## Required work
Reproduce word for word the lines between those holding "1 after val/gate." and "become w = 1, 2.", inclusive, and nothing else from the data below.

## Data extracts
+---+

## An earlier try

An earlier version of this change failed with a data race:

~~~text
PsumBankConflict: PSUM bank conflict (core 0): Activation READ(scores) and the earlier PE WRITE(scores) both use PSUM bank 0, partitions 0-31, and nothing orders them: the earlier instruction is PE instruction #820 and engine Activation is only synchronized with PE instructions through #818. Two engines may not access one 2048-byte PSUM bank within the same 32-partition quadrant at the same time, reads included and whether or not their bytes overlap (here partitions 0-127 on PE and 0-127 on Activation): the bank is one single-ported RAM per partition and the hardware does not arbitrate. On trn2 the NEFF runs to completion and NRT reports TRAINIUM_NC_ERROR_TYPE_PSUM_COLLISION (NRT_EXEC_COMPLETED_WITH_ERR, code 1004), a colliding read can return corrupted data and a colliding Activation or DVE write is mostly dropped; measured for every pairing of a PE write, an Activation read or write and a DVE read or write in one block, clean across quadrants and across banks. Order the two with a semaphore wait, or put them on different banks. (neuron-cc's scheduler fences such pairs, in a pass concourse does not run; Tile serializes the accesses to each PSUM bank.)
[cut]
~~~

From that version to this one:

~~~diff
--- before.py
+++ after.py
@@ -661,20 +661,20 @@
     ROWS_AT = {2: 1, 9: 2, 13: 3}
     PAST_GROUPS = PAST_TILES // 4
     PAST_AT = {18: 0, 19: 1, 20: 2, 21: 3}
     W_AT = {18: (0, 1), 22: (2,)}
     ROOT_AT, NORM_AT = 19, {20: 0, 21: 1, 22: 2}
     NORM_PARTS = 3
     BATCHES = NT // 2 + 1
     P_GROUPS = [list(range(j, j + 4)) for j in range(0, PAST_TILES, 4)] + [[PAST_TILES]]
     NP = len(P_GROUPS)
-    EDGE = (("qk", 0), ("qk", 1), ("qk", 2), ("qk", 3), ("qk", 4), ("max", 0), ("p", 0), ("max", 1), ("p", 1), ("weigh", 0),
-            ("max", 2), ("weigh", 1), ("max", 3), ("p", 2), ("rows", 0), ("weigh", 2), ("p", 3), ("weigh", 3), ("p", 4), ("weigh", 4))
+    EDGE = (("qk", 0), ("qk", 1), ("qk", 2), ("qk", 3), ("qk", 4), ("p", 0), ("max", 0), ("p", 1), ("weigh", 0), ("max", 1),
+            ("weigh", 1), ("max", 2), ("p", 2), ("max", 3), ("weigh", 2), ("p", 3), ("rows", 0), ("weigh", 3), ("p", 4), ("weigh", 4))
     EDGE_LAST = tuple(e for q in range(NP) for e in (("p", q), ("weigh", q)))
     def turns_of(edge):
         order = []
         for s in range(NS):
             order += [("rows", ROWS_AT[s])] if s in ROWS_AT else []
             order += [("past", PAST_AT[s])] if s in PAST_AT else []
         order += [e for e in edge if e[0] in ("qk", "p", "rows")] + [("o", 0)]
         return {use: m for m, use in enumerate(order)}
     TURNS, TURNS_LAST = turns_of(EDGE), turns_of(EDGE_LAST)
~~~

+---+

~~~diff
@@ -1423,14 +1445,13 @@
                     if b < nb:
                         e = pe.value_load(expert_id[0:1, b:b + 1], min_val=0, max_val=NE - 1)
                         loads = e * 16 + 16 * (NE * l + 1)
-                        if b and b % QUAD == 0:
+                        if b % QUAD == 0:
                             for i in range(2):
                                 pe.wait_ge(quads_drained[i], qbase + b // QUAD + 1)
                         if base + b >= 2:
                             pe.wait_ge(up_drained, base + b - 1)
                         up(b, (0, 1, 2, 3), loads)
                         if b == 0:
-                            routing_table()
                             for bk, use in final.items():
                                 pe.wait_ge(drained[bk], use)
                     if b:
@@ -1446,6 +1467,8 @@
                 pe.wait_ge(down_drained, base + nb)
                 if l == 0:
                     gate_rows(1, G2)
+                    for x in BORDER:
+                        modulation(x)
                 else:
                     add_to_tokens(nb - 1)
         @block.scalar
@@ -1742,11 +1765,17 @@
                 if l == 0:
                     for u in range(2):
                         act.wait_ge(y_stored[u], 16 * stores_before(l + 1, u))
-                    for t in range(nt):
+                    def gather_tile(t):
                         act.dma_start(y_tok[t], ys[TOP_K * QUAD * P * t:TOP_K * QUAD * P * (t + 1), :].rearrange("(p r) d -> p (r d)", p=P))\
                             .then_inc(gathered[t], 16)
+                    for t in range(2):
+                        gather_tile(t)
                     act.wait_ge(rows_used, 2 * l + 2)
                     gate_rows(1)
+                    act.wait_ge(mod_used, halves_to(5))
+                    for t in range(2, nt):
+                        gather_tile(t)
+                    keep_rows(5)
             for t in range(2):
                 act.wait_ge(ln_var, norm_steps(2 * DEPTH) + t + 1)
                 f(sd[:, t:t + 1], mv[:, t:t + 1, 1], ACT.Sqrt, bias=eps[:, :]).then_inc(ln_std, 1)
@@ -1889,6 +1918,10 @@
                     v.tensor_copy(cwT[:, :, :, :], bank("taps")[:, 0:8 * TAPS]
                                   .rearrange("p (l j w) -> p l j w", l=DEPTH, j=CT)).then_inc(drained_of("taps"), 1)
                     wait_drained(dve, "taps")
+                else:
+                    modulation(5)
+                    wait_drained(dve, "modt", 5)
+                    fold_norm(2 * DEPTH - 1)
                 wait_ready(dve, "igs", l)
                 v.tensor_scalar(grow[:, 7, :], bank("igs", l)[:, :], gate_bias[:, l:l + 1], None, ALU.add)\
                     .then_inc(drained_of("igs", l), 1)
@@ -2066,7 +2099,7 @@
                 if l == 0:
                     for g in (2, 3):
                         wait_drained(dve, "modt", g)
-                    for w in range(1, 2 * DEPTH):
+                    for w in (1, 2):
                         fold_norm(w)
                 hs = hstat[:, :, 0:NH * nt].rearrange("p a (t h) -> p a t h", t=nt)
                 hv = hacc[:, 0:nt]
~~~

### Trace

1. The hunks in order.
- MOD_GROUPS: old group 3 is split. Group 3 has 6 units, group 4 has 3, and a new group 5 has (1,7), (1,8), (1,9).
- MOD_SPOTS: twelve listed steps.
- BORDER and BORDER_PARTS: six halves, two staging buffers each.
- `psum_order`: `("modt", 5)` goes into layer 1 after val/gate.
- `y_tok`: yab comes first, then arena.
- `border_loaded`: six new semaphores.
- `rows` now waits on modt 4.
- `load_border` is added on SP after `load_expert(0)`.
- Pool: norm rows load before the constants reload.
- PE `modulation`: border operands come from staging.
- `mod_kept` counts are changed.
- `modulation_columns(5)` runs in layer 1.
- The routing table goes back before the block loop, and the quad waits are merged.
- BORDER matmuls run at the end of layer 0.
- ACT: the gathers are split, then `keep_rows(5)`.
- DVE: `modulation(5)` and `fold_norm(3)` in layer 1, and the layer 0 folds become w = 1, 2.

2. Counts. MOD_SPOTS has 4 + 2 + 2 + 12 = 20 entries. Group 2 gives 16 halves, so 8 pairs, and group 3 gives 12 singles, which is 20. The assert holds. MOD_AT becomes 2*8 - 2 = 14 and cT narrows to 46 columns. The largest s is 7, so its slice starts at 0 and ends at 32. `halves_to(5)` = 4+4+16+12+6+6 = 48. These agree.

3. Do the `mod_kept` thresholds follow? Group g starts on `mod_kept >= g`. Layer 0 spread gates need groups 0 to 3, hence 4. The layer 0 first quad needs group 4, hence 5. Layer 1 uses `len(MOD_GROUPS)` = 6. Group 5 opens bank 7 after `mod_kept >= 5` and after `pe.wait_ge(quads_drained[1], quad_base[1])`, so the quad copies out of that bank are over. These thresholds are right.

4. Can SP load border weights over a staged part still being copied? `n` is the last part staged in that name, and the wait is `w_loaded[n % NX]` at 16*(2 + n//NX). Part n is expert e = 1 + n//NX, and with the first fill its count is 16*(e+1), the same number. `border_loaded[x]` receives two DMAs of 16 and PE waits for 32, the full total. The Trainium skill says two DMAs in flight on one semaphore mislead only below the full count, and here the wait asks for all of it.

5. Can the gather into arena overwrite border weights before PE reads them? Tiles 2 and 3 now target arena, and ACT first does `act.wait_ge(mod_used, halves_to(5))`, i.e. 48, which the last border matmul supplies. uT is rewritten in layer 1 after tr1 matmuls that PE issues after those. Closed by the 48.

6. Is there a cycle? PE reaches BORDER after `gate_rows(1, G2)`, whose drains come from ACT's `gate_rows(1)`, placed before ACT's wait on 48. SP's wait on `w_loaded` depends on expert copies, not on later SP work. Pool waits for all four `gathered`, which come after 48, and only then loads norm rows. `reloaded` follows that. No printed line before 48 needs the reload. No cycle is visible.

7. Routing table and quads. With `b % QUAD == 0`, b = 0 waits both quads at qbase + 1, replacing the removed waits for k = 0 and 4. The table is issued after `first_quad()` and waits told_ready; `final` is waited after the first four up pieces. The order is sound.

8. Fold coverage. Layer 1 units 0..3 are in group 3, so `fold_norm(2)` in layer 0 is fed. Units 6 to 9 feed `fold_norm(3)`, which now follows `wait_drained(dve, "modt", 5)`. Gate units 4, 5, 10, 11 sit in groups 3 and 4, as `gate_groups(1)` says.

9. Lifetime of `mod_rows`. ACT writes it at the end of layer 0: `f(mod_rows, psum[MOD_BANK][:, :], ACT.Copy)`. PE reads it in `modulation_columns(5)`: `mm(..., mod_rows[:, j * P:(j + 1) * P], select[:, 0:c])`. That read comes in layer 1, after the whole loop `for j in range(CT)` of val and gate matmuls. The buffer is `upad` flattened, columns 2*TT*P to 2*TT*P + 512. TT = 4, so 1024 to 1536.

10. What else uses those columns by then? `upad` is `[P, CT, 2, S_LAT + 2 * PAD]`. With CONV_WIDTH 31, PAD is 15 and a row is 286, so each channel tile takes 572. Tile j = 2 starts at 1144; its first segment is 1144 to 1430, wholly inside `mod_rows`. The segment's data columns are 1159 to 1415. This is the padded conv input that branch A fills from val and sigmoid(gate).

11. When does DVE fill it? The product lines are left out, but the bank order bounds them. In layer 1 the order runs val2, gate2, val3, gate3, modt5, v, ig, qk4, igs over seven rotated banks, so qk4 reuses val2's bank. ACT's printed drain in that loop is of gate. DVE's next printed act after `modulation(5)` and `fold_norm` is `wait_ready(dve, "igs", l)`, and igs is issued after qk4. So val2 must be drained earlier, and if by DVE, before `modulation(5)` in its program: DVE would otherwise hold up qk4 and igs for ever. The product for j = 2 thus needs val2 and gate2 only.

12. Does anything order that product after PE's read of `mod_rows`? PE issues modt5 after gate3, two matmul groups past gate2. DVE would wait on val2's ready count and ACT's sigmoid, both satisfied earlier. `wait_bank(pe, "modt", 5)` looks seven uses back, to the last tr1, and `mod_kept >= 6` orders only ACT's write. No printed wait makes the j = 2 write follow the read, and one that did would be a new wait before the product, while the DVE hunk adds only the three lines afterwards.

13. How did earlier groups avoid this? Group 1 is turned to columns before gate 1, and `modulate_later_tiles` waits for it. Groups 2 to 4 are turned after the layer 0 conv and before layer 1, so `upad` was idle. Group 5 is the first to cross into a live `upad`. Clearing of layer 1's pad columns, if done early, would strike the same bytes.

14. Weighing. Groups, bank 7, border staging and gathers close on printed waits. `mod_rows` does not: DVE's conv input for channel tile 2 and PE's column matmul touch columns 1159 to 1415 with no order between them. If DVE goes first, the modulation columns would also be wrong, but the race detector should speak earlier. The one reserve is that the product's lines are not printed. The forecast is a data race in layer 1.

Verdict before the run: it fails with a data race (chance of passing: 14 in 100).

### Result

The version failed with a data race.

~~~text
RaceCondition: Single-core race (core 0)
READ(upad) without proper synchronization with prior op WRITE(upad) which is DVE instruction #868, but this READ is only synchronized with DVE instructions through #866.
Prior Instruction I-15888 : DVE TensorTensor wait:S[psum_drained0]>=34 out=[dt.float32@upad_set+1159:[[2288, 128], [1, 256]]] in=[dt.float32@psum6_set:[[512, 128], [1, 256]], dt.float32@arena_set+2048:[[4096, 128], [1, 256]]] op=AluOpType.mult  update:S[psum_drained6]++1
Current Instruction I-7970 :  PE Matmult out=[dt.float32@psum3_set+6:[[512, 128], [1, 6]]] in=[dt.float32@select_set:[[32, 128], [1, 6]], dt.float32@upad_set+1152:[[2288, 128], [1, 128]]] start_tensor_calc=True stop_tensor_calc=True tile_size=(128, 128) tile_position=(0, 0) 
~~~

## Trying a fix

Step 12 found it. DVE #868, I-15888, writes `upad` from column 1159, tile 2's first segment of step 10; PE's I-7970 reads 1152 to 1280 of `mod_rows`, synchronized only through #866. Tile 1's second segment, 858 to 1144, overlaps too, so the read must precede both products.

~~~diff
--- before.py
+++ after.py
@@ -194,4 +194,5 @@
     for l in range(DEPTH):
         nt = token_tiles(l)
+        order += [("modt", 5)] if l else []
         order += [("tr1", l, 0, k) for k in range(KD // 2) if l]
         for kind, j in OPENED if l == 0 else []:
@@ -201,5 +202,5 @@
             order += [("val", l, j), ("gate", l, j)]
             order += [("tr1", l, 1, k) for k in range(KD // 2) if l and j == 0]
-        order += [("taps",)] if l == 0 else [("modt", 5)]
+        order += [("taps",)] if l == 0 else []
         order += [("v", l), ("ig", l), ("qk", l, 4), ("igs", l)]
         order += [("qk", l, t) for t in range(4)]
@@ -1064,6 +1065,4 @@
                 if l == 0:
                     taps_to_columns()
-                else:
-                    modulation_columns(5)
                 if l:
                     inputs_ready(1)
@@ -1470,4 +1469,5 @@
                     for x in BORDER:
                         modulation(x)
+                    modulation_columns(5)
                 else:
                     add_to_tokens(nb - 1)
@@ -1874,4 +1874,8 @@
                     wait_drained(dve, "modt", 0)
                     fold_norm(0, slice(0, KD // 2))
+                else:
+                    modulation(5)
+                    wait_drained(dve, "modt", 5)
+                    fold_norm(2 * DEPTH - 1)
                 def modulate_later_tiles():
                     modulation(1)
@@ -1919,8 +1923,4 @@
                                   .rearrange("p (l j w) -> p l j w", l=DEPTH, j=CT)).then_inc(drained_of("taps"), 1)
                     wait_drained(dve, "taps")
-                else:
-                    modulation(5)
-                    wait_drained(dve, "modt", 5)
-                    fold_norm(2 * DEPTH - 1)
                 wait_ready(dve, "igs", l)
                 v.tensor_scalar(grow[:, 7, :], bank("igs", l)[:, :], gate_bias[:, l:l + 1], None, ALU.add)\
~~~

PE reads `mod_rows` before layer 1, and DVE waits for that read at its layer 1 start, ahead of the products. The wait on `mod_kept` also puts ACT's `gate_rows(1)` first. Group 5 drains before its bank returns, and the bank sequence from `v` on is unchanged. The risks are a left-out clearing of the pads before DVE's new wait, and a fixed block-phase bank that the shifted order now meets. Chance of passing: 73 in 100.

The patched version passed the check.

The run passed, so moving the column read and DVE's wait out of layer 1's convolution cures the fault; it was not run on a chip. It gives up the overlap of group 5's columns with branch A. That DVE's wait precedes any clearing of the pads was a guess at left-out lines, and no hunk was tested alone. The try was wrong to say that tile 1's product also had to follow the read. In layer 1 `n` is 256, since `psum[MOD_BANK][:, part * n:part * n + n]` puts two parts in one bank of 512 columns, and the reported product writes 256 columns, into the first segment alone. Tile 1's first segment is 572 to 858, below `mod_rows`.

+---+

## Solution for this task
- `psum_order`: `("modt", 5)` goes into layer 1 after val/gate.
- `y_tok`: yab comes first, then arena.
- `border_loaded`: six new semaphores.
- `rows` now waits on modt 4.
- `load_border` is added on SP after `load_expert(0)`.
- Pool: norm rows load before the constants reload.
- PE `modulation`: border operands come from staging.
- `mod_kept` counts are changed.
- `modulation_columns(5)` runs in layer 1.
- The routing table goes back before the block loop, and the quad waits are merged.
- BORDER matmuls run at the end of layer 0.
- ACT: the gathers are split, then `keep_rows(5)`.
- DVE: `modulation(5)` and `fold_norm(3)` in layer 1, and the layer 0 folds become w = 1, 2.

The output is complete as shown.